### Your assignment
Among the records that follow, find each line holding the word "ACTIVATE" and copy it.

Dataset records:
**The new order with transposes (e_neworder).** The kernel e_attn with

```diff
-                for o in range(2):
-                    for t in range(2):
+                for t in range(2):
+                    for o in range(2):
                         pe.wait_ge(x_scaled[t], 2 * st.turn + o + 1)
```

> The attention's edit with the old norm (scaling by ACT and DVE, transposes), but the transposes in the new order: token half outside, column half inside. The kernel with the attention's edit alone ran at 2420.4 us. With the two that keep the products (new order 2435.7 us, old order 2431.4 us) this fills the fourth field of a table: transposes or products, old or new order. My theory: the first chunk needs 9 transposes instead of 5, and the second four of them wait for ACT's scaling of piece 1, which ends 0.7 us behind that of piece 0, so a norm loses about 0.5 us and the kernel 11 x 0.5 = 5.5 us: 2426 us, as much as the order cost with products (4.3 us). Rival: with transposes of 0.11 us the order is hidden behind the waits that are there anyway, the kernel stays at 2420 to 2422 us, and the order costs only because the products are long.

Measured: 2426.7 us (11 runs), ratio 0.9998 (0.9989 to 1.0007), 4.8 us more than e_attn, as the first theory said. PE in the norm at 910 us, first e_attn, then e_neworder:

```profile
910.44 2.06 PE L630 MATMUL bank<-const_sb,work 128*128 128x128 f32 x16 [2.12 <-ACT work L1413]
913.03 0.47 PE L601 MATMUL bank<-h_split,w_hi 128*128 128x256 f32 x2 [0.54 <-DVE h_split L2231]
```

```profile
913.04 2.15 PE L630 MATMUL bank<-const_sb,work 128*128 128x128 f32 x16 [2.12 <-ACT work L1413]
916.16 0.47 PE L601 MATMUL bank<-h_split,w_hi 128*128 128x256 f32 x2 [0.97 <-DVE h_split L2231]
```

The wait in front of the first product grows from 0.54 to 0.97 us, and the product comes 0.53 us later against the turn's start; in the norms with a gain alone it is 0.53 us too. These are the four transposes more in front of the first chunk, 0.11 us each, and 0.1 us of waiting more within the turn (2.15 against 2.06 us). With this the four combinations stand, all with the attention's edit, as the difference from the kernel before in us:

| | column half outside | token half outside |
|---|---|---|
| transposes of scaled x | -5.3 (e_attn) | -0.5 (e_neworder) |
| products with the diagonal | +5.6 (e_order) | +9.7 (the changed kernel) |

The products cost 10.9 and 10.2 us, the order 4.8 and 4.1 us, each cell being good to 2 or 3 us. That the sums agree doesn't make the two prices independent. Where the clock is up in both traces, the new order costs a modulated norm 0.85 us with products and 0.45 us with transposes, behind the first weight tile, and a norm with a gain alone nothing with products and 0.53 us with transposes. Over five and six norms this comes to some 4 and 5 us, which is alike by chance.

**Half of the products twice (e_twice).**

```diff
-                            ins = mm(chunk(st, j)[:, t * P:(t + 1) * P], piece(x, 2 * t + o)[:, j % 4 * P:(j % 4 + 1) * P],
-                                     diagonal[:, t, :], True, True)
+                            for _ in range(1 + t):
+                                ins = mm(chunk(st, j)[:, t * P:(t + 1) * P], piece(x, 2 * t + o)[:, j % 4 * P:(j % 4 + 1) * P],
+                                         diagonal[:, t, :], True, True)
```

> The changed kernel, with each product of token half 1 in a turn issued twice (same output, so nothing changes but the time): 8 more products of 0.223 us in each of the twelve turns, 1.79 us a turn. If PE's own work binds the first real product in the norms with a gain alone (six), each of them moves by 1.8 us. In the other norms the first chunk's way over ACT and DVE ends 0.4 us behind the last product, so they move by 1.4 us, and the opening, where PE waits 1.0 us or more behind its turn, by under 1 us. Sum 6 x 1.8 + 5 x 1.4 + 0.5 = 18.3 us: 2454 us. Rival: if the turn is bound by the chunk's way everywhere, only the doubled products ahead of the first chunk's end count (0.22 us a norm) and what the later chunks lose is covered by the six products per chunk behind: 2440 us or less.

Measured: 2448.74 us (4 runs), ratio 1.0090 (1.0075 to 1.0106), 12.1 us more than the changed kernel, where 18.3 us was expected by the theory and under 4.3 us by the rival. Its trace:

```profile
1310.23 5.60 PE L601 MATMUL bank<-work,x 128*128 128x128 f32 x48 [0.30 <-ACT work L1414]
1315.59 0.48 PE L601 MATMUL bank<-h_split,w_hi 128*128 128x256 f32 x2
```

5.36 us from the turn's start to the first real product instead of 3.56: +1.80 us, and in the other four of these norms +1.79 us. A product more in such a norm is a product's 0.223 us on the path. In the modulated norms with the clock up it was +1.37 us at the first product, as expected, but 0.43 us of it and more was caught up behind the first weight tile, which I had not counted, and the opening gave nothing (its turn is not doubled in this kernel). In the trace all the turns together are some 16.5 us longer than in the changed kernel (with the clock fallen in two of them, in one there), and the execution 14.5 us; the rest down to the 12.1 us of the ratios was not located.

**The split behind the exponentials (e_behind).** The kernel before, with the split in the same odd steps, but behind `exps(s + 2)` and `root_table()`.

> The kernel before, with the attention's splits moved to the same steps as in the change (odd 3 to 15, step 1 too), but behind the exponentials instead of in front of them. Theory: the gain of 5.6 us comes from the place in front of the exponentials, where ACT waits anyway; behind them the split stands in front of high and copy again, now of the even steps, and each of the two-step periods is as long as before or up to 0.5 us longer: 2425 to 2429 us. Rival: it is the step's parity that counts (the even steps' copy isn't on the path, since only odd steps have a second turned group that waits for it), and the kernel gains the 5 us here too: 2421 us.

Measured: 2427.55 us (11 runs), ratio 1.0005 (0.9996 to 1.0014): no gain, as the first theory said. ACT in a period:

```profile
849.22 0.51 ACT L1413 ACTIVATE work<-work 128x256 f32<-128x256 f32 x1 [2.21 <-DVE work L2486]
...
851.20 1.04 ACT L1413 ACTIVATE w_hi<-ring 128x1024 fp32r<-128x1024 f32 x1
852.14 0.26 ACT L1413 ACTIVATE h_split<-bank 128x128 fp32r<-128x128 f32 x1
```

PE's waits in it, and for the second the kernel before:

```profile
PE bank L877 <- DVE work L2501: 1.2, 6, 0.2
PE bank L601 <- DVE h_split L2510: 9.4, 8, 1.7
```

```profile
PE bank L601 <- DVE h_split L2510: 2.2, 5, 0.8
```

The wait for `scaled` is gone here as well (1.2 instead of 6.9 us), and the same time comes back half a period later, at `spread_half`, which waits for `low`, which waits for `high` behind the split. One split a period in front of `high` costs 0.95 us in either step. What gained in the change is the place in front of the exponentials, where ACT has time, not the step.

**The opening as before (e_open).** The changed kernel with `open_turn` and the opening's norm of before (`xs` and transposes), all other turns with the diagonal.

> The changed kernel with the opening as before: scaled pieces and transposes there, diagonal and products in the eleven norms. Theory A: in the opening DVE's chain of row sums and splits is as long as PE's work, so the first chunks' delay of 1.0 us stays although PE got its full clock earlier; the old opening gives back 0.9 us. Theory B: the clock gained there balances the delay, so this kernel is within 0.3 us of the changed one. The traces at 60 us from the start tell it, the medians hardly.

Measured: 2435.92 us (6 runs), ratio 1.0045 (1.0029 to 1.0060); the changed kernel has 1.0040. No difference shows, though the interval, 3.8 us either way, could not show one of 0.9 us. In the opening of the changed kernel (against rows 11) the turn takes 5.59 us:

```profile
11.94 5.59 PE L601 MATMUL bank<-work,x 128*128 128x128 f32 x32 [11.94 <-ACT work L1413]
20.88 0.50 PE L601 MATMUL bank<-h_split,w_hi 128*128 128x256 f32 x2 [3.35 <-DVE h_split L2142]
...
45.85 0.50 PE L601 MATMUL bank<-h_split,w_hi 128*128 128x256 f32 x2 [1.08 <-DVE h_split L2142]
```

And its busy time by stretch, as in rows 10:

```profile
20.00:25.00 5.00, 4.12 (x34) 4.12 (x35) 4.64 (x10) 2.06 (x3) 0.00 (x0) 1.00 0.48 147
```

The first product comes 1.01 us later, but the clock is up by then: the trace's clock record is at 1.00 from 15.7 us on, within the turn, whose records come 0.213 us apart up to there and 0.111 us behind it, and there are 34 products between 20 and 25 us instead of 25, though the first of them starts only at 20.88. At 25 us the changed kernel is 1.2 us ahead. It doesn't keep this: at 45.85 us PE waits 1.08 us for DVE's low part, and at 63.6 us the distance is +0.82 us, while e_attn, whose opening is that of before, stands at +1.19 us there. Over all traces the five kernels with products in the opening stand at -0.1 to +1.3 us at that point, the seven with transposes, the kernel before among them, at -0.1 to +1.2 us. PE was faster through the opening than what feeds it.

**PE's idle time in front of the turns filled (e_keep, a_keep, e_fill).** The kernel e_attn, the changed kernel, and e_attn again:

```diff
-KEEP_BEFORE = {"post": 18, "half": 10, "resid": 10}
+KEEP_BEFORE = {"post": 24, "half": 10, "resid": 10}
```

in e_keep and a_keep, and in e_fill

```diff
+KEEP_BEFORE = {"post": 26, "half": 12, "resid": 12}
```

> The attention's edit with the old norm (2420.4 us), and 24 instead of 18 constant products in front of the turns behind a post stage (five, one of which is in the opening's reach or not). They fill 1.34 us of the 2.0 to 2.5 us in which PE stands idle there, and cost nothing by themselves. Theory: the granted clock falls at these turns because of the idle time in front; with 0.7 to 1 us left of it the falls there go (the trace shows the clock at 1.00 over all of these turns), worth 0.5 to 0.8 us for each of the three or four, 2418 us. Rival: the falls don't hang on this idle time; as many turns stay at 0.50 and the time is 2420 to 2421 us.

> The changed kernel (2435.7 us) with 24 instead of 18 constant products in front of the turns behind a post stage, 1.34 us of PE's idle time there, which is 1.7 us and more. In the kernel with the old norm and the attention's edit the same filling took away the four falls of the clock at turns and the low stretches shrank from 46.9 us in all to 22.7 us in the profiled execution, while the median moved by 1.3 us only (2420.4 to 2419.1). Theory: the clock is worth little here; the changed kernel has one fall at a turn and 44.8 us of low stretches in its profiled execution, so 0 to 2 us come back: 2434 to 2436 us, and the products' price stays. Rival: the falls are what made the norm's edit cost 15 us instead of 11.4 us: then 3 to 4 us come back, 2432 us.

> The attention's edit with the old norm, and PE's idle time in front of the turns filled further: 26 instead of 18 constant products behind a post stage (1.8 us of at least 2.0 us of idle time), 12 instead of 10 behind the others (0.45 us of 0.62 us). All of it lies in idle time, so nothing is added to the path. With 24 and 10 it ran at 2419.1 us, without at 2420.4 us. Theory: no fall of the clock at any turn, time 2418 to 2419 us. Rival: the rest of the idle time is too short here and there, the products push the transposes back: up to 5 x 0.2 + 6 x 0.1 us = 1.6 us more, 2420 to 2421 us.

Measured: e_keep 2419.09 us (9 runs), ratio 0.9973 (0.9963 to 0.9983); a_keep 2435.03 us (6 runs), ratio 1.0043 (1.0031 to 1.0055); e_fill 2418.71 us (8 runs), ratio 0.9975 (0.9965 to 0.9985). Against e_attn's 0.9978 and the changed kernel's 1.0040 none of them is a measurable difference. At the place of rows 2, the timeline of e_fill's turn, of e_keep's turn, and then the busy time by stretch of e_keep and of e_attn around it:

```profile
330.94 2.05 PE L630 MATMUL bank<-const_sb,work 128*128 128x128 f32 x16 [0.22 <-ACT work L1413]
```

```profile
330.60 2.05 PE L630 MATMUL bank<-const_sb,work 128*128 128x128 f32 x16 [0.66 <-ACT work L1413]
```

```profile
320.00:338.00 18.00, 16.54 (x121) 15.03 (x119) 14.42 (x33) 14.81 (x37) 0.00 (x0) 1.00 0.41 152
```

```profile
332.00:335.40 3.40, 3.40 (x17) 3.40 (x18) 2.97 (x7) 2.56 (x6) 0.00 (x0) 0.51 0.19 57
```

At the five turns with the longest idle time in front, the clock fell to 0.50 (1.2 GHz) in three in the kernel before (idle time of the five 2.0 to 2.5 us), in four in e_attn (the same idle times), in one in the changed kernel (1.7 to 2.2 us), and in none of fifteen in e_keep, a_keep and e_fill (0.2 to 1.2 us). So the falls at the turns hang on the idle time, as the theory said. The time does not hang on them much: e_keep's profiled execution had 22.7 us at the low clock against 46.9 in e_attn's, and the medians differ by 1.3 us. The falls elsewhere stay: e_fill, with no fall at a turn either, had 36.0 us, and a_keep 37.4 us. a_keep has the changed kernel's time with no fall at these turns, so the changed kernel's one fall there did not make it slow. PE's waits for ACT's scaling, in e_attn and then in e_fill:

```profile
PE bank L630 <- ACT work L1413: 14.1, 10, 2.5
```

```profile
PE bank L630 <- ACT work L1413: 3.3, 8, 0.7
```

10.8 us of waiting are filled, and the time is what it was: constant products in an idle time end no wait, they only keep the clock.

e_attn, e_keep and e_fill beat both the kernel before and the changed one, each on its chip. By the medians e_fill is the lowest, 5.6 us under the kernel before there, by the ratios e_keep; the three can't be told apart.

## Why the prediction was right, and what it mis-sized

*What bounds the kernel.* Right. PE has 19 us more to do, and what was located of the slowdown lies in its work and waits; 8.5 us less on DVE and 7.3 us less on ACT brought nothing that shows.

### Reply
849.22 0.51 ACT L1413 ACTIVATE work<-work 128x256 f32<-128x256 f32 x1 [2.21 <-DVE work L2486]
851.20 1.04 ACT L1413 ACTIVATE w_hi<-ring 128x1024 fp32r<-128x1024 f32 x1
852.14 0.26 ACT L1413 ACTIVATE h_split<-bank 128x128 fp32r<-128x128 f32 x1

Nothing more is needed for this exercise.